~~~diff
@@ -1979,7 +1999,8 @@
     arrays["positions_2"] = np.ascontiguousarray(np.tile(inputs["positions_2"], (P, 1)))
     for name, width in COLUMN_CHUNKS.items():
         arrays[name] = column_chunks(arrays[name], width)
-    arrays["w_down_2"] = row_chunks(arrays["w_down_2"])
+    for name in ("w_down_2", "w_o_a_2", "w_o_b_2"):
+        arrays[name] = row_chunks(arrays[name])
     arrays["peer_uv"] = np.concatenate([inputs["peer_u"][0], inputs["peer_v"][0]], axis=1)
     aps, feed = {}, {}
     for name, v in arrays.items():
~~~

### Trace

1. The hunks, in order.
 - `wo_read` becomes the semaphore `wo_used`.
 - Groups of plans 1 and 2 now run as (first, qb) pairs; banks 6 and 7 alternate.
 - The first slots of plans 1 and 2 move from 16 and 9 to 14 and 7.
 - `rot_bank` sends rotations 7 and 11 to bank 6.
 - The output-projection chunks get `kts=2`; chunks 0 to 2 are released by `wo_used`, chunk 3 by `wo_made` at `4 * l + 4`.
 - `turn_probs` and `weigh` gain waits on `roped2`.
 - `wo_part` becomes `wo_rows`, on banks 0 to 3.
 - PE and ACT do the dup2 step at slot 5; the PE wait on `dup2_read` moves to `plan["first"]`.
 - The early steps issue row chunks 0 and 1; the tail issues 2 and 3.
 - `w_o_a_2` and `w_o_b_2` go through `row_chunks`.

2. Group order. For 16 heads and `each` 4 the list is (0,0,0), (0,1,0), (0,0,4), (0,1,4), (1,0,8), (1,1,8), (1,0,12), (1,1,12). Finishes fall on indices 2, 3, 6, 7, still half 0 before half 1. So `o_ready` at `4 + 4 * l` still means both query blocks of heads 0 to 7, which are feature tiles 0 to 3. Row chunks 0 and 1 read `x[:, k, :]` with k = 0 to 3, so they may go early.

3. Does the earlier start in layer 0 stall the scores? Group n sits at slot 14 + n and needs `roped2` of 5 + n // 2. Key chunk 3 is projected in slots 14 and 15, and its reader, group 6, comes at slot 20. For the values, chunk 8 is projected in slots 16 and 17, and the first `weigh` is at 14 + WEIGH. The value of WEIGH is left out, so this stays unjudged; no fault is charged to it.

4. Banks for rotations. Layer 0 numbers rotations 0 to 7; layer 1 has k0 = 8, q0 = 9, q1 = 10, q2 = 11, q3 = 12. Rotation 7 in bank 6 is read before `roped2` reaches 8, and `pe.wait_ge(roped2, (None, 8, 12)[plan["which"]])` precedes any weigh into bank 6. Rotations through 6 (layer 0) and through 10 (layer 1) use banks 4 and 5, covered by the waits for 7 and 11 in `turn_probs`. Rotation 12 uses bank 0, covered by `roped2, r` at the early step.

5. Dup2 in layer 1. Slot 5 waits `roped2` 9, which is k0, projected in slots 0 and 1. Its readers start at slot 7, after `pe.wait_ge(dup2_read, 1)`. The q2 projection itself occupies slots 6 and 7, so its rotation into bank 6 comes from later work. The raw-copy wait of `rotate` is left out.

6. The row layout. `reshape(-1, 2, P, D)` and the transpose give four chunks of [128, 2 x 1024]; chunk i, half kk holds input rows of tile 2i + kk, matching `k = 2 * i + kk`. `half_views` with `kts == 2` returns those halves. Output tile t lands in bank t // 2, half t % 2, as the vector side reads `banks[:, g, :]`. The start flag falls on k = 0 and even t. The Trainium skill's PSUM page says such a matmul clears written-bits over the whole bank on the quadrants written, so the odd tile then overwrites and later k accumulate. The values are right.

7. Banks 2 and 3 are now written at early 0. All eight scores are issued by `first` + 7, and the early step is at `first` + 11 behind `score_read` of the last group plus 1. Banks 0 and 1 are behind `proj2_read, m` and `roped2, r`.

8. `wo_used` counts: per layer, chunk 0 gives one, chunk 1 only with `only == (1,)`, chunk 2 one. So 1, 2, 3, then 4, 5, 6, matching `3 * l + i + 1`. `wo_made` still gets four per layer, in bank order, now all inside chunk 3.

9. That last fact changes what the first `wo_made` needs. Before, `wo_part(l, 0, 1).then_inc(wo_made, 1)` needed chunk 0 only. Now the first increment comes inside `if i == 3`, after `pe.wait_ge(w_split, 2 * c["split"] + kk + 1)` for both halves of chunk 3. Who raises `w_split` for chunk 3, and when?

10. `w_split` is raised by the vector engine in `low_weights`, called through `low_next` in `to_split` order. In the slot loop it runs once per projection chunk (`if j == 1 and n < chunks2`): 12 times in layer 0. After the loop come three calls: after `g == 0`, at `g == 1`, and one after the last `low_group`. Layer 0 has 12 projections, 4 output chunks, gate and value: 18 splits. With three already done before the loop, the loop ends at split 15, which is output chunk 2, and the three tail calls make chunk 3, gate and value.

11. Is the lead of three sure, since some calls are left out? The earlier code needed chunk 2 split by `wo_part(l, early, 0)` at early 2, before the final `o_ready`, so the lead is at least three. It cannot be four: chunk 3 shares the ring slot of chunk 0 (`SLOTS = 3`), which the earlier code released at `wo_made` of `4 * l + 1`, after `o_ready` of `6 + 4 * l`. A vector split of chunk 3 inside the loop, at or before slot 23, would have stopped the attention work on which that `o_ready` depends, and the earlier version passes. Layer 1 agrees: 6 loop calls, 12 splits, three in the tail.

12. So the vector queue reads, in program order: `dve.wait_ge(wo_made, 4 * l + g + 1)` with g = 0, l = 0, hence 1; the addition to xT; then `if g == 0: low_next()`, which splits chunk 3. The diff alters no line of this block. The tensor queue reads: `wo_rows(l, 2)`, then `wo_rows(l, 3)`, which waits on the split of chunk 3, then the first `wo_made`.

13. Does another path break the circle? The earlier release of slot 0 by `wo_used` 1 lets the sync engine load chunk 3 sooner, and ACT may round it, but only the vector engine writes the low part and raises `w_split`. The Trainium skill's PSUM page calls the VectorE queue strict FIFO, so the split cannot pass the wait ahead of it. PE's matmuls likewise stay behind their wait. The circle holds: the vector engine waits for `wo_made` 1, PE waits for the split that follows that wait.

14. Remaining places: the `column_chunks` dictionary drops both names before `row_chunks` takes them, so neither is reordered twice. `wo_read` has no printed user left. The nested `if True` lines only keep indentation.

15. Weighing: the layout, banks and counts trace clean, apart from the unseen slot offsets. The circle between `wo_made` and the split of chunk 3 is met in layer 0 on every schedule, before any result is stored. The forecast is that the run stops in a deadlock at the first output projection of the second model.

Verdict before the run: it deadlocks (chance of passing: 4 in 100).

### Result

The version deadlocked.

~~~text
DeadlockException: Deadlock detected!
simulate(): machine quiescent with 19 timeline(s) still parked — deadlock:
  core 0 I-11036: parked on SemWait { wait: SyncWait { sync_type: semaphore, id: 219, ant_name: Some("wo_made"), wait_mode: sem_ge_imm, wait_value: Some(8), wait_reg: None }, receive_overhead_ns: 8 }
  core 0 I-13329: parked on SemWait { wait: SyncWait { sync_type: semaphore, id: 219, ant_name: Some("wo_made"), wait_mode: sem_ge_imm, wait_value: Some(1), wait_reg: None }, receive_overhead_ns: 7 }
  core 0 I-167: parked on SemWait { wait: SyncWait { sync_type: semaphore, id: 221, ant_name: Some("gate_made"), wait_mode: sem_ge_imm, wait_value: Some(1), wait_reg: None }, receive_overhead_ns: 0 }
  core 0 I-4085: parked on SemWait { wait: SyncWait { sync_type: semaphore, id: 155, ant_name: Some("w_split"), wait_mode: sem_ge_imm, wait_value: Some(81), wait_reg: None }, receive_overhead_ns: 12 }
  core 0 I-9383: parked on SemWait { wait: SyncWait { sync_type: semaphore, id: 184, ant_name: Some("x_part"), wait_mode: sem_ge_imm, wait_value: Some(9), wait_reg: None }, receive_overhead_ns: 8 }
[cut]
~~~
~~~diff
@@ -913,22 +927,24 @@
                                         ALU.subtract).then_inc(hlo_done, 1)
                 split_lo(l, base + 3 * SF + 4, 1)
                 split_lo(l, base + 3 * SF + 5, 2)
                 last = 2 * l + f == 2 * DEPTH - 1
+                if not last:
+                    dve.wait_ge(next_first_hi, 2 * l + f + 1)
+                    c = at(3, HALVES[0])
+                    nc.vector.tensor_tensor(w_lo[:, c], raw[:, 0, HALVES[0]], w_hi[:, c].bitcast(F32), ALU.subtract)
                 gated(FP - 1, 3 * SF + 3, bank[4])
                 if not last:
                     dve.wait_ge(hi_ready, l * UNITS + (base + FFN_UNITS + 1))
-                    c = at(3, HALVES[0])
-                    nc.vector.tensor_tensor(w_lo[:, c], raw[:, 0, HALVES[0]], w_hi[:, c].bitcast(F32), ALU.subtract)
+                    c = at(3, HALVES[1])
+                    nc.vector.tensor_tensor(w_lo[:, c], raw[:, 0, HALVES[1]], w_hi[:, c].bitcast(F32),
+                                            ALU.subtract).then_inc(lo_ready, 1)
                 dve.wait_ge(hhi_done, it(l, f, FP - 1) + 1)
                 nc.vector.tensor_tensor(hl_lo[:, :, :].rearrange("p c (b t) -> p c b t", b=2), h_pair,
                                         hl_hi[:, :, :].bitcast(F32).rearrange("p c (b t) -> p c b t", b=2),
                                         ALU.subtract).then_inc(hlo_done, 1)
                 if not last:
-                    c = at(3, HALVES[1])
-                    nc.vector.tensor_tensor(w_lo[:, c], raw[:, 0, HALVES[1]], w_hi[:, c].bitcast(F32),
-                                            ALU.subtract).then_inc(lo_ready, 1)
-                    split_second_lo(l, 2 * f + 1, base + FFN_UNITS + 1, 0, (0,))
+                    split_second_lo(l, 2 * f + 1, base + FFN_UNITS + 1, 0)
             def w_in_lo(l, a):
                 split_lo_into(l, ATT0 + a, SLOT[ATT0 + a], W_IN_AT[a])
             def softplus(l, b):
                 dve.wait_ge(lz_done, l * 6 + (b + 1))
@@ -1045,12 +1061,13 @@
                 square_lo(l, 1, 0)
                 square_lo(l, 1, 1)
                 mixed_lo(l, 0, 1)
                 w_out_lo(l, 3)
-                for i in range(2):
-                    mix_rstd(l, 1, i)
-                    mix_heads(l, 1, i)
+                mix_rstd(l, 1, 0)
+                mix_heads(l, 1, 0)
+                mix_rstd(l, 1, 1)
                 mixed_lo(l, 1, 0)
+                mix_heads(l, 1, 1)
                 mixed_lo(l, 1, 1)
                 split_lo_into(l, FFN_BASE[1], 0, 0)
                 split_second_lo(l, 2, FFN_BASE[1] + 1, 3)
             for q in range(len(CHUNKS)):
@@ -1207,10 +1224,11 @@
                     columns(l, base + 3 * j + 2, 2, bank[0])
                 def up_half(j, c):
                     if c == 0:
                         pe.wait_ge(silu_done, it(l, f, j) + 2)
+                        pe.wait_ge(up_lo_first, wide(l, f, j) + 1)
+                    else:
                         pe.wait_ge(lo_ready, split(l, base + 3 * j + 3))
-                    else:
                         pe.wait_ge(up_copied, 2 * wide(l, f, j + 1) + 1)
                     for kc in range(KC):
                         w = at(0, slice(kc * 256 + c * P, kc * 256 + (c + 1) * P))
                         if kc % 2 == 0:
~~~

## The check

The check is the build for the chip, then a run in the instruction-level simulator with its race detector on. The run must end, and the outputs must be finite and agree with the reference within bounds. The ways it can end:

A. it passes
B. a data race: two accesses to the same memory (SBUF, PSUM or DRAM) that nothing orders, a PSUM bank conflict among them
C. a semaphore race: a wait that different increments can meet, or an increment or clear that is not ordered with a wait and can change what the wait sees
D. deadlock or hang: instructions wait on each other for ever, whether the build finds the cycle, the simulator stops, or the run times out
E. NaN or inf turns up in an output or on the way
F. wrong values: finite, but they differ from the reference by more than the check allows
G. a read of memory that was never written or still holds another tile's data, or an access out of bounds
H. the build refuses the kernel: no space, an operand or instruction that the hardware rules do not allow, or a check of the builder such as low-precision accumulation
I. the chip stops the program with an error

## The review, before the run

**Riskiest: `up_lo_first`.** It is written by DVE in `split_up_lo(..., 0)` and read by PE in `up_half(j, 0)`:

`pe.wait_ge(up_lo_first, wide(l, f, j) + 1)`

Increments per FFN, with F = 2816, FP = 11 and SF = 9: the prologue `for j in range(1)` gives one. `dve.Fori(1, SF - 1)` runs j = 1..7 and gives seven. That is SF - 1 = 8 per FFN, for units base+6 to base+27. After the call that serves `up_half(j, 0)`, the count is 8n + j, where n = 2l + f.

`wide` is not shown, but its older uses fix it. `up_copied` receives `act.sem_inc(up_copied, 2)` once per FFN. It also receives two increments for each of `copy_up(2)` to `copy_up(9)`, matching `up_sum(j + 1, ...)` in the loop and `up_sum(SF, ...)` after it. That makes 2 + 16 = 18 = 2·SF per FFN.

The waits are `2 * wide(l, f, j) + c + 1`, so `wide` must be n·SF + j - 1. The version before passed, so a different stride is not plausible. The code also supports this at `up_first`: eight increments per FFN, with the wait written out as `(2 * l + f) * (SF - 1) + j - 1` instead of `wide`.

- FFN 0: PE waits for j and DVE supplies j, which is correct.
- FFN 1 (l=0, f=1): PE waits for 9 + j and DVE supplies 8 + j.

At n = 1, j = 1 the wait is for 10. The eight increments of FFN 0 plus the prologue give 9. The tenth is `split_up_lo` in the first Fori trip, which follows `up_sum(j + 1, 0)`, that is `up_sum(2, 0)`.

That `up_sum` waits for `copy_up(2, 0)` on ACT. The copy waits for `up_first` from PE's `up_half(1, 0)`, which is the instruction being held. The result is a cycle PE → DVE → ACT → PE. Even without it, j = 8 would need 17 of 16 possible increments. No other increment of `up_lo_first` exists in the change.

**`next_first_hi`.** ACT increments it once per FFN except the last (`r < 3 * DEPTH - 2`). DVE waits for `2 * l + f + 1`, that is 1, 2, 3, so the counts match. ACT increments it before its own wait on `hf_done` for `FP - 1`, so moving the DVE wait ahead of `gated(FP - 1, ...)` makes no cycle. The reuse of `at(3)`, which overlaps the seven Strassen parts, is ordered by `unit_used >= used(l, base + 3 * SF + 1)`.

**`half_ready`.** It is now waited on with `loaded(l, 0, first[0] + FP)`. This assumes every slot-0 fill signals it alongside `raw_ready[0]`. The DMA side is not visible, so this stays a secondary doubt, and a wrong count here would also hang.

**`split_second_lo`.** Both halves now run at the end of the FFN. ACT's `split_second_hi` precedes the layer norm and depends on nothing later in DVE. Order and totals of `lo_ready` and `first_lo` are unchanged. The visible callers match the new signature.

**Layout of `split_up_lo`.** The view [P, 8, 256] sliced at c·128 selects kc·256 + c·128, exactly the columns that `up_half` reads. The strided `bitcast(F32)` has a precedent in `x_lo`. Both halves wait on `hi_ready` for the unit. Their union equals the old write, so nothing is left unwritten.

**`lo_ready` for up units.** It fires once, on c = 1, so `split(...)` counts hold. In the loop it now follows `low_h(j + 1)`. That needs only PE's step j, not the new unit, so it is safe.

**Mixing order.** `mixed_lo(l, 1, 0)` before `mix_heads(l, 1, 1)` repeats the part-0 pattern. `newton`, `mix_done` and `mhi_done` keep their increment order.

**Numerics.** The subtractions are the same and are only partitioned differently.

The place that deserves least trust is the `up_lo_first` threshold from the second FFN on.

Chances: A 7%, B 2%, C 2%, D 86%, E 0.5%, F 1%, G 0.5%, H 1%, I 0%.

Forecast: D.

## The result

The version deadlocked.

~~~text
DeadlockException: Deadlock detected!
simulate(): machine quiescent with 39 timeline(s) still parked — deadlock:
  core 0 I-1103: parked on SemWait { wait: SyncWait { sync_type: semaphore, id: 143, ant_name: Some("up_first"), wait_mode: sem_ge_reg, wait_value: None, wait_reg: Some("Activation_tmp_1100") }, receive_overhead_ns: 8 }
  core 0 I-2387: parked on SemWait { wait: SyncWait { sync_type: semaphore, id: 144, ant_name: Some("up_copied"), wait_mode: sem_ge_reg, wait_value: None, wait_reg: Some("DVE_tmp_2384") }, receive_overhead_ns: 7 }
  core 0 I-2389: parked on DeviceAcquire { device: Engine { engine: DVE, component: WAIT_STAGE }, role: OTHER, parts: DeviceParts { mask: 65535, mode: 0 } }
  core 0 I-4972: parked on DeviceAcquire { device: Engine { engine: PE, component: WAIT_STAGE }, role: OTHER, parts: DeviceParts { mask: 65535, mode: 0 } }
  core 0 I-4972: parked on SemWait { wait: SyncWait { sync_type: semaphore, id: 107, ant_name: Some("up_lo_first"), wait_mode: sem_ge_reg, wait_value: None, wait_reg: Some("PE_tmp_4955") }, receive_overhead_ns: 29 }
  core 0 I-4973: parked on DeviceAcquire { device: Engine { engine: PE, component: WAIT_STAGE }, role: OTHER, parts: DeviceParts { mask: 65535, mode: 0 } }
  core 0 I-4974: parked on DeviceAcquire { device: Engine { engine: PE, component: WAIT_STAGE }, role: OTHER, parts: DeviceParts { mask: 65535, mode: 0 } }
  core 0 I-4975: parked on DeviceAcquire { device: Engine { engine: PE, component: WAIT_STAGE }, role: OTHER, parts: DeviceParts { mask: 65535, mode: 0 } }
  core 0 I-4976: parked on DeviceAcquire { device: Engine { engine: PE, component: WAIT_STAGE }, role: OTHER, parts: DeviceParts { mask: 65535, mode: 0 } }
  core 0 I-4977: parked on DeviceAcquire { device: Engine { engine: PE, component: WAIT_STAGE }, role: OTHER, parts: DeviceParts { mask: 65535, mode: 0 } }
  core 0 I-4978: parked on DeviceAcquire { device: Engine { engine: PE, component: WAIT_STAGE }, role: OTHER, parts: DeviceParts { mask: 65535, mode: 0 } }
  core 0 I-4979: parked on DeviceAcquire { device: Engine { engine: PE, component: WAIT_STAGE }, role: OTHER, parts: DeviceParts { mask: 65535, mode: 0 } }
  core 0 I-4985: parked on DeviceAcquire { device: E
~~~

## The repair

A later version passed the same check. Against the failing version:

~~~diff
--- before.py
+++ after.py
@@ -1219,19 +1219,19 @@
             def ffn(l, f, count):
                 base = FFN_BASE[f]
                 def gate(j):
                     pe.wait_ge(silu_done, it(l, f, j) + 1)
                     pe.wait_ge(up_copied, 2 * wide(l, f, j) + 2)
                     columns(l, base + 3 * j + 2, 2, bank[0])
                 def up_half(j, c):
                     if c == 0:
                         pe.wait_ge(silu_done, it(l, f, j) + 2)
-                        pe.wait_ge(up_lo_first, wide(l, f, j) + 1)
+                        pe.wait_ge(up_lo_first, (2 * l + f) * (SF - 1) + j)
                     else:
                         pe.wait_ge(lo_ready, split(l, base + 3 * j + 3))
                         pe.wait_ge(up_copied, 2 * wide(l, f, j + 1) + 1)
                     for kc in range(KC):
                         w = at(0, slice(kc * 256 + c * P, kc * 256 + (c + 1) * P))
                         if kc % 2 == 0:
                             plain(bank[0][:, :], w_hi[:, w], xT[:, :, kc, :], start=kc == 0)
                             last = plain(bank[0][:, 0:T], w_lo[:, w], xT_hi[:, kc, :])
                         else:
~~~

- - -

Prompt:
Whenever a line of the entries contains "becomes", it counts toward the total; state that total alone.

The answer:
2